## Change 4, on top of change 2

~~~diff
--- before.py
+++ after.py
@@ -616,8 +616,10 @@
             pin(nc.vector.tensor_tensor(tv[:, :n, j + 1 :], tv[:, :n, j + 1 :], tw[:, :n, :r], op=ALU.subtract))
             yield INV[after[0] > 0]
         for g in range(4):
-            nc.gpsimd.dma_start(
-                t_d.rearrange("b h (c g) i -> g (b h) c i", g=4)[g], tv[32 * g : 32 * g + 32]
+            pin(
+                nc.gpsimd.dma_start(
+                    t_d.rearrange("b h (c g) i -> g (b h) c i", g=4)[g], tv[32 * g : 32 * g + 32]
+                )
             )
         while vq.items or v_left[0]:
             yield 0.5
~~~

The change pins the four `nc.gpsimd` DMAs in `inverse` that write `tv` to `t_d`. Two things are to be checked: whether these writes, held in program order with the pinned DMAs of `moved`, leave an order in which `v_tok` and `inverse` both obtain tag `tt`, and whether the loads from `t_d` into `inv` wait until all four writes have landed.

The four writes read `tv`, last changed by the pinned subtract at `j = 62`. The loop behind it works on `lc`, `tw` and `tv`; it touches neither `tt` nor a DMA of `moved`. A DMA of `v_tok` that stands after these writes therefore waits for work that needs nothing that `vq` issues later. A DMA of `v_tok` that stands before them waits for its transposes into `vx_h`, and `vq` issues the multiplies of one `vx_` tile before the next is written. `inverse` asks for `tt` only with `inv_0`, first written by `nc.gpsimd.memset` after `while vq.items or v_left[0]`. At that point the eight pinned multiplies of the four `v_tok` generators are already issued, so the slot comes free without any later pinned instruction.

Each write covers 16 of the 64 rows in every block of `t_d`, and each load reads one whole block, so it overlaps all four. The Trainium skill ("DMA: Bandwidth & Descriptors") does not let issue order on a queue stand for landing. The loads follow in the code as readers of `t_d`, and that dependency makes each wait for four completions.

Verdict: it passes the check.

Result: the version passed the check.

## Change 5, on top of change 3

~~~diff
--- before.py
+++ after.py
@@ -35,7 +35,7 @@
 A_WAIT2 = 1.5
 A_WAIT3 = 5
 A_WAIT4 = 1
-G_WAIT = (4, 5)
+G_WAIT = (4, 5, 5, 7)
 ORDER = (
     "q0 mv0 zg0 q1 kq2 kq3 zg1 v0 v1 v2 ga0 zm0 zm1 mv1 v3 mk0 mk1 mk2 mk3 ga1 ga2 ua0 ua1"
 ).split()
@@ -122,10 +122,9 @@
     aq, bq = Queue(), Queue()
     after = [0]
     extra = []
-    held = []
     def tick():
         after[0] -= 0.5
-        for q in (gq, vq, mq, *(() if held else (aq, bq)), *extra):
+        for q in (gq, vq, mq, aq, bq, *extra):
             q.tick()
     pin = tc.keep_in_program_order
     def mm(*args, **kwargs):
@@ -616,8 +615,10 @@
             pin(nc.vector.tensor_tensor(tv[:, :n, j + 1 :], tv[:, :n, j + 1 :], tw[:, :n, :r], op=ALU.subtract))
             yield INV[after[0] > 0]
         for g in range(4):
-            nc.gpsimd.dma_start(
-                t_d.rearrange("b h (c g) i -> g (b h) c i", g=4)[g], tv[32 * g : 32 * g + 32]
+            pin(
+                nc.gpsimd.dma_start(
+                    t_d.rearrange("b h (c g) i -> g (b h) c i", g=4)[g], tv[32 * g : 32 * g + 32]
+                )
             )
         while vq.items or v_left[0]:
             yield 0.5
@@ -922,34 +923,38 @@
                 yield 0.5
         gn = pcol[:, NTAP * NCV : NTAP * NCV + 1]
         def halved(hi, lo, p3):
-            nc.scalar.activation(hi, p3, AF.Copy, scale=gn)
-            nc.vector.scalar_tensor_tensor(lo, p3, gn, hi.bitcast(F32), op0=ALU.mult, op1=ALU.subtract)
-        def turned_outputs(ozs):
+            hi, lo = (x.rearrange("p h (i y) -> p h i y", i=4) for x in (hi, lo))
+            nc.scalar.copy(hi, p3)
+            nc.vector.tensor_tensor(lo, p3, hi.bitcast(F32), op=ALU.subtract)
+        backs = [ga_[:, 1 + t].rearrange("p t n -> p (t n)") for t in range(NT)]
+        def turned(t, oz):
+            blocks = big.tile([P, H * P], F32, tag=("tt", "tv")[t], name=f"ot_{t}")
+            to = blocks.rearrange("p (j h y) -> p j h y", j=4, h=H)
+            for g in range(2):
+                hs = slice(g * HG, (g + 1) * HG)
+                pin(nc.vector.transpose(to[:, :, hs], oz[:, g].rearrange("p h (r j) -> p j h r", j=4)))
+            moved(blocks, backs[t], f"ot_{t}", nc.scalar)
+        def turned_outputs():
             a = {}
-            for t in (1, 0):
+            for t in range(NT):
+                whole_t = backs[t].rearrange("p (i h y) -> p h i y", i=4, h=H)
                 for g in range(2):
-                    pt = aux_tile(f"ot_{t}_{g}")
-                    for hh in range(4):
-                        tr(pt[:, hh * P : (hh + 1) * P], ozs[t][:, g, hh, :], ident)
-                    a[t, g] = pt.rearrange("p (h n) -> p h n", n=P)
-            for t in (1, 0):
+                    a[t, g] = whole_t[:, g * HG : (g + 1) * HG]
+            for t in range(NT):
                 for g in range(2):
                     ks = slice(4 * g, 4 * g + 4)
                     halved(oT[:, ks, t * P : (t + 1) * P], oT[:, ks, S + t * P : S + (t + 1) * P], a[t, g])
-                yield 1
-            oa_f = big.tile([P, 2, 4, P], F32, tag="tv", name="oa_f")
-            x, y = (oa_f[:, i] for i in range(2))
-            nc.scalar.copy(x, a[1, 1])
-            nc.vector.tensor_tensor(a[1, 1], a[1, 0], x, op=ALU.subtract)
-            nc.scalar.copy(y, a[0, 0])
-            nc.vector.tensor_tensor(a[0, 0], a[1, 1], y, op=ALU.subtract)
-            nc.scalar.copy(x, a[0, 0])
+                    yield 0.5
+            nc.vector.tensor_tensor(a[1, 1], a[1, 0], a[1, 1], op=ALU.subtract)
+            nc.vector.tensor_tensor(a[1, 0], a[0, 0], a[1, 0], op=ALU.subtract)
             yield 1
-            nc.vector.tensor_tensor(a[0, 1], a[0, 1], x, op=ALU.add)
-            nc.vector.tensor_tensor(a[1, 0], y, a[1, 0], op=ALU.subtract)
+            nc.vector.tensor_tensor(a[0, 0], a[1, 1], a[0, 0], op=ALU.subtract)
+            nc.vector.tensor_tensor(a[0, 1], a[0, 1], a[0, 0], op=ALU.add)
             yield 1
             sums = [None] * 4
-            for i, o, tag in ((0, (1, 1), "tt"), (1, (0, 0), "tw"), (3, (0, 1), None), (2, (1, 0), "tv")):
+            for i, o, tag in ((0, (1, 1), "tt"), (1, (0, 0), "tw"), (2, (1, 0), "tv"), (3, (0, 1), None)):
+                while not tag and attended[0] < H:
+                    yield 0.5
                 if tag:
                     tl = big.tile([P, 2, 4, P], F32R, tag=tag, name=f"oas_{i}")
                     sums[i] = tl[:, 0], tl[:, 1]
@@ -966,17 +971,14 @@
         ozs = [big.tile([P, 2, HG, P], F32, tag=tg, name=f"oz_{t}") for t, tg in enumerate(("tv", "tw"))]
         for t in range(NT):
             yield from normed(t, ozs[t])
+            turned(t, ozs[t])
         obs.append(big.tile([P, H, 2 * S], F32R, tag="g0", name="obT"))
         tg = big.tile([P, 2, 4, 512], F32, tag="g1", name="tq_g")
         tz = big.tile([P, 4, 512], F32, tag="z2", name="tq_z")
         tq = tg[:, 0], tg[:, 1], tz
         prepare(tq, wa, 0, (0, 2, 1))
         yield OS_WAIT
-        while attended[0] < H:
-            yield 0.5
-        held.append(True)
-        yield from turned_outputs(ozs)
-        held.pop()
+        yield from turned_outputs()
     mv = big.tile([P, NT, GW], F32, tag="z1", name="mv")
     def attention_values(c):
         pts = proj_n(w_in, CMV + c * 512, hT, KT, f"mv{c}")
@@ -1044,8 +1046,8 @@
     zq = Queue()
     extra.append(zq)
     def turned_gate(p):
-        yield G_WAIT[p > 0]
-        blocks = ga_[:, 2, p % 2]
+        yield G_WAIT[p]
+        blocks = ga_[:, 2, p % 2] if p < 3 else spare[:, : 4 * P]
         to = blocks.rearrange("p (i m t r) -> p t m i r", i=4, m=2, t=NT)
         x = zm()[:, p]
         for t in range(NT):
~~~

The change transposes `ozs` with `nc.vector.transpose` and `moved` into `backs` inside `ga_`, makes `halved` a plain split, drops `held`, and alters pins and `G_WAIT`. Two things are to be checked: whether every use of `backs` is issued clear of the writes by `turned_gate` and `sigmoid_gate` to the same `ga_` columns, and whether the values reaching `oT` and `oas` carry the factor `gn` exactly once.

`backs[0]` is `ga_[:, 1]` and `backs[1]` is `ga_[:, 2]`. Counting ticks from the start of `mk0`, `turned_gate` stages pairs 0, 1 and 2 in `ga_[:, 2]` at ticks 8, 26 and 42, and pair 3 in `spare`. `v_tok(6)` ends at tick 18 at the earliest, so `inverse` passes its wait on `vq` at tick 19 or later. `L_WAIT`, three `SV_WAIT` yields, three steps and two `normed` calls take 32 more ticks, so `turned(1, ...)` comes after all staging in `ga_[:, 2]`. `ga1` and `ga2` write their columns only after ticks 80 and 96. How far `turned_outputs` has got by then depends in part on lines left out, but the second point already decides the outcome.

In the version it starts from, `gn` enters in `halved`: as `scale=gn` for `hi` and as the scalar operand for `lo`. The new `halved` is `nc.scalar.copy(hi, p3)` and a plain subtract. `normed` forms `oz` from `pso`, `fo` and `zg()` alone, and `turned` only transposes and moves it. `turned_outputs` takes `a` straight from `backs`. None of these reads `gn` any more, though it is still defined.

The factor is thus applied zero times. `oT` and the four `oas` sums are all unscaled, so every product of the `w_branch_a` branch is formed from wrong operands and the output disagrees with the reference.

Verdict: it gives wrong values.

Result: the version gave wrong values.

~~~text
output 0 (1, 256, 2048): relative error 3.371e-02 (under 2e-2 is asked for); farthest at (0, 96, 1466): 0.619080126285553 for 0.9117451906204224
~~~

====================

Each line of the listing above that contains the word "else" is to be copied.

-        for q in (gq, vq, mq, *(() if held else (aq, bq)), *extra):
+        blocks = ga_[:, 2, p % 2] if p < 3 else spare[:, : 4 * P]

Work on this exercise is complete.